#### WHAT IS NEEDED
Make an exact copy of all the data.

Items from a data source
+--

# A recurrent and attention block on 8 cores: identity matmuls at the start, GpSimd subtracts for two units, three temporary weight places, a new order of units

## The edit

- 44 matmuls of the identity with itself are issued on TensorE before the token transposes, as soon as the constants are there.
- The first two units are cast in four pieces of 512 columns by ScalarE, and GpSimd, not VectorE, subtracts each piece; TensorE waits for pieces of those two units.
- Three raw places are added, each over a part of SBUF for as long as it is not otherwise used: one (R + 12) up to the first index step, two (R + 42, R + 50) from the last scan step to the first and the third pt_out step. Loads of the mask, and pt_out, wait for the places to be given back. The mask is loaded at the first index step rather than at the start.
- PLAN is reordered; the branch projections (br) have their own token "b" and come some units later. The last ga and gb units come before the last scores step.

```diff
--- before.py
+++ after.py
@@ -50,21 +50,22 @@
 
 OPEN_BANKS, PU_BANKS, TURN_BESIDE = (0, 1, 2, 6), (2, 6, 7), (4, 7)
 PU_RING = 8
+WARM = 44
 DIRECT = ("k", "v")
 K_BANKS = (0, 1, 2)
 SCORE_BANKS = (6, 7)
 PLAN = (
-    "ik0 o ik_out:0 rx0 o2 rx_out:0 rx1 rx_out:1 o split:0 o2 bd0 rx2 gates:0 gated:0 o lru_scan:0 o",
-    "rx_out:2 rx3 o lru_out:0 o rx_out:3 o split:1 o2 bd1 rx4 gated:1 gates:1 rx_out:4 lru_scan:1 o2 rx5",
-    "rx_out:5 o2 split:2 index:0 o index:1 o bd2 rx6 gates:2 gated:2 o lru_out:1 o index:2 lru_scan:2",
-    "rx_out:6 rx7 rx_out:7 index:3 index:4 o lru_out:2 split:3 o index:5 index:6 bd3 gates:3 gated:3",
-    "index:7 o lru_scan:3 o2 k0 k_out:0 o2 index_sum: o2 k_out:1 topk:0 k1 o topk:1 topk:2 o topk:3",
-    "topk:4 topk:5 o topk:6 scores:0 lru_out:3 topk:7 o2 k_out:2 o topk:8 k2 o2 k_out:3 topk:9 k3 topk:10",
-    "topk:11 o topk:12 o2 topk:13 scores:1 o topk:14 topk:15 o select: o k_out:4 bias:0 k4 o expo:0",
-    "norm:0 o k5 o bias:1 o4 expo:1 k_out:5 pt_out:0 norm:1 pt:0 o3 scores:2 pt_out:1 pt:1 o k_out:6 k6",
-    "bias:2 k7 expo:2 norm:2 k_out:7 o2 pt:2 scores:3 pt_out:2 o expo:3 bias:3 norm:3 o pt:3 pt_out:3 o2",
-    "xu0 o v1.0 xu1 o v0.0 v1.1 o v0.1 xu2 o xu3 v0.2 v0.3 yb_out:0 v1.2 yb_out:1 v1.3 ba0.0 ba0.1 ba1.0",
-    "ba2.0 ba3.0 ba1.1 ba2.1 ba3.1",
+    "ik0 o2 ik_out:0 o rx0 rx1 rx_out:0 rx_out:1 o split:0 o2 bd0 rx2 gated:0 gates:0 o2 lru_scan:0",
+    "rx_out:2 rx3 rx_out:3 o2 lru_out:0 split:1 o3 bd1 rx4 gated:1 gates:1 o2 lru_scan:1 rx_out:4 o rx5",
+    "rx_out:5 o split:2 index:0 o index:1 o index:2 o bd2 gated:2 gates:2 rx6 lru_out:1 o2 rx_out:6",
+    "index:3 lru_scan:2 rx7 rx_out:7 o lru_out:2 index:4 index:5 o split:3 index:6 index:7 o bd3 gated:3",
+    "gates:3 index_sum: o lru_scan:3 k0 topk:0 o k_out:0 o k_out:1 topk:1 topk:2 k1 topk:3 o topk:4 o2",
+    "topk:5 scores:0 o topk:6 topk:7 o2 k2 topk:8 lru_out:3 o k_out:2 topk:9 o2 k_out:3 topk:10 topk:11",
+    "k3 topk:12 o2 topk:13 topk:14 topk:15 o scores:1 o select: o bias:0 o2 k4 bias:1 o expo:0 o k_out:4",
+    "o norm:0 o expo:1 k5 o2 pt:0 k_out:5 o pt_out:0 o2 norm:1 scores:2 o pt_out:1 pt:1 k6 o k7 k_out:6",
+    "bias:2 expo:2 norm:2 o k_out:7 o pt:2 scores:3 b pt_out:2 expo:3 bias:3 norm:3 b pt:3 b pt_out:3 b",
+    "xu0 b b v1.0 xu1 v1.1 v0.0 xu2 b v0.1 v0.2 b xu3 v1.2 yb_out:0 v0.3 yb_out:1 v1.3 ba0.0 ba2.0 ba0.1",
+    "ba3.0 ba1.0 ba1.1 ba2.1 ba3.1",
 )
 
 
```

+--

#### SOLUTION FOR THIS EXERCISE
# A recurrent and attention block on 8 cores: identity matmuls at the start, GpSimd subtracts for two units, three temporary weight places, a new order of units

## The edit

- 44 matmuls of the identity with itself are issued on TensorE before the token transposes, as soon as the constants are there.
- The first two units are cast in four pieces of 512 columns by ScalarE, and GpSimd, not VectorE, subtracts each piece; TensorE waits for pieces of those two units.
- Three raw places are added, each over a part of SBUF for as long as it is not otherwise used: one (R + 12) up to the first index step, two (R + 42, R + 50) from the last scan step to the first and the third pt_out step. Loads of the mask, and pt_out, wait for the places to be given back. The mask is loaded at the first index step rather than at the start.
- PLAN is reordered; the branch projections (br) have their own token "b" and come some units later. The last ga and gb units come before the last scores step.

```diff
--- before.py
+++ after.py
@@ -50,21 +50,22 @@
 
 OPEN_BANKS, PU_BANKS, TURN_BESIDE = (0, 1, 2, 6), (2, 6, 7), (4, 7)
 PU_RING = 8
+WARM = 44
 DIRECT = ("k", "v")
 K_BANKS = (0, 1, 2)
 SCORE_BANKS = (6, 7)
 PLAN = (
-    "ik0 o ik_out:0 rx0 o2 rx_out:0 rx1 rx_out:1 o split:0 o2 bd0 rx2 gates:0 gated:0 o lru_scan:0 o",
-    "rx_out:2 rx3 o lru_out:0 o rx_out:3 o split:1 o2 bd1 rx4 gated:1 gates:1 rx_out:4 lru_scan:1 o2 rx5",
-    "rx_out:5 o2 split:2 index:0 o index:1 o bd2 rx6 gates:2 gated:2 o lru_out:1 o index:2 lru_scan:2",
-    "rx_out:6 rx7 rx_out:7 index:3 index:4 o lru_out:2 split:3 o index:5 index:6 bd3 gates:3 gated:3",
-    "index:7 o lru_scan:3 o2 k0 k_out:0 o2 index_sum: o2 k_out:1 topk:0 k1 o topk:1 topk:2 o topk:3",
-    "topk:4 topk:5 o topk:6 scores:0 lru_out:3 topk:7 o2 k_out:2 o topk:8 k2 o2 k_out:3 topk:9 k3 topk:10",
-    "topk:11 o topk:12 o2 topk:13 scores:1 o topk:14 topk:15 o select: o k_out:4 bias:0 k4 o expo:0",
-    "norm:0 o k5 o bias:1 o4 expo:1 k_out:5 pt_out:0 norm:1 pt:0 o3 scores:2 pt_out:1 pt:1 o k_out:6 k6",
-    "bias:2 k7 expo:2 norm:2 k_out:7 o2 pt:2 scores:3 pt_out:2 o expo:3 bias:3 norm:3 o pt:3 pt_out:3 o2",
-    "xu0 o v1.0 xu1 o v0.0 v1.1 o v0.1 xu2 o xu3 v0.2 v0.3 yb_out:0 v1.2 yb_out:1 v1.3 ba0.0 ba0.1 ba1.0",
-    "ba2.0 ba3.0 ba1.1 ba2.1 ba3.1",
+    "ik0 o2 ik_out:0 o rx0 rx1 rx_out:0 rx_out:1 o split:0 o2 bd0 rx2 gated:0 gates:0 o2 lru_scan:0",
+    "rx_out:2 rx3 rx_out:3 o2 lru_out:0 split:1 o3 bd1 rx4 gated:1 gates:1 o2 lru_scan:1 rx_out:4 o rx5",
+    "rx_out:5 o split:2 index:0 o index:1 o index:2 o bd2 gated:2 gates:2 rx6 lru_out:1 o2 rx_out:6",
+    "index:3 lru_scan:2 rx7 rx_out:7 o lru_out:2 index:4 index:5 o split:3 index:6 index:7 o bd3 gated:3",
+    "gates:3 index_sum: o lru_scan:3 k0 topk:0 o k_out:0 o k_out:1 topk:1 topk:2 k1 topk:3 o topk:4 o2",
+    "topk:5 scores:0 o topk:6 topk:7 o2 k2 topk:8 lru_out:3 o k_out:2 topk:9 o2 k_out:3 topk:10 topk:11",
+    "k3 topk:12 o2 topk:13 topk:14 topk:15 o scores:1 o select: o bias:0 o2 k4 bias:1 o expo:0 o k_out:4",
+    "o norm:0 o expo:1 k5 o2 pt:0 k_out:5 o pt_out:0 o2 norm:1 scores:2 o pt_out:1 pt:1 k6 o k7 k_out:6",
+    "bias:2 expo:2 norm:2 o k_out:7 o pt:2 scores:3 b pt_out:2 expo:3 bias:3 norm:3 b pt:3 b pt_out:3 b",
+    "xu0 b b v1.0 xu1 v1.1 v0.0 xu2 b v0.1 v0.2 b xu3 v1.2 yb_out:0 v0.3 yb_out:1 v1.3 ba0.0 ba2.0 ba0.1",
+    "ba3.0 ba1.0 ba1.1 ba2.1 ba3.1",
 )
 
 
```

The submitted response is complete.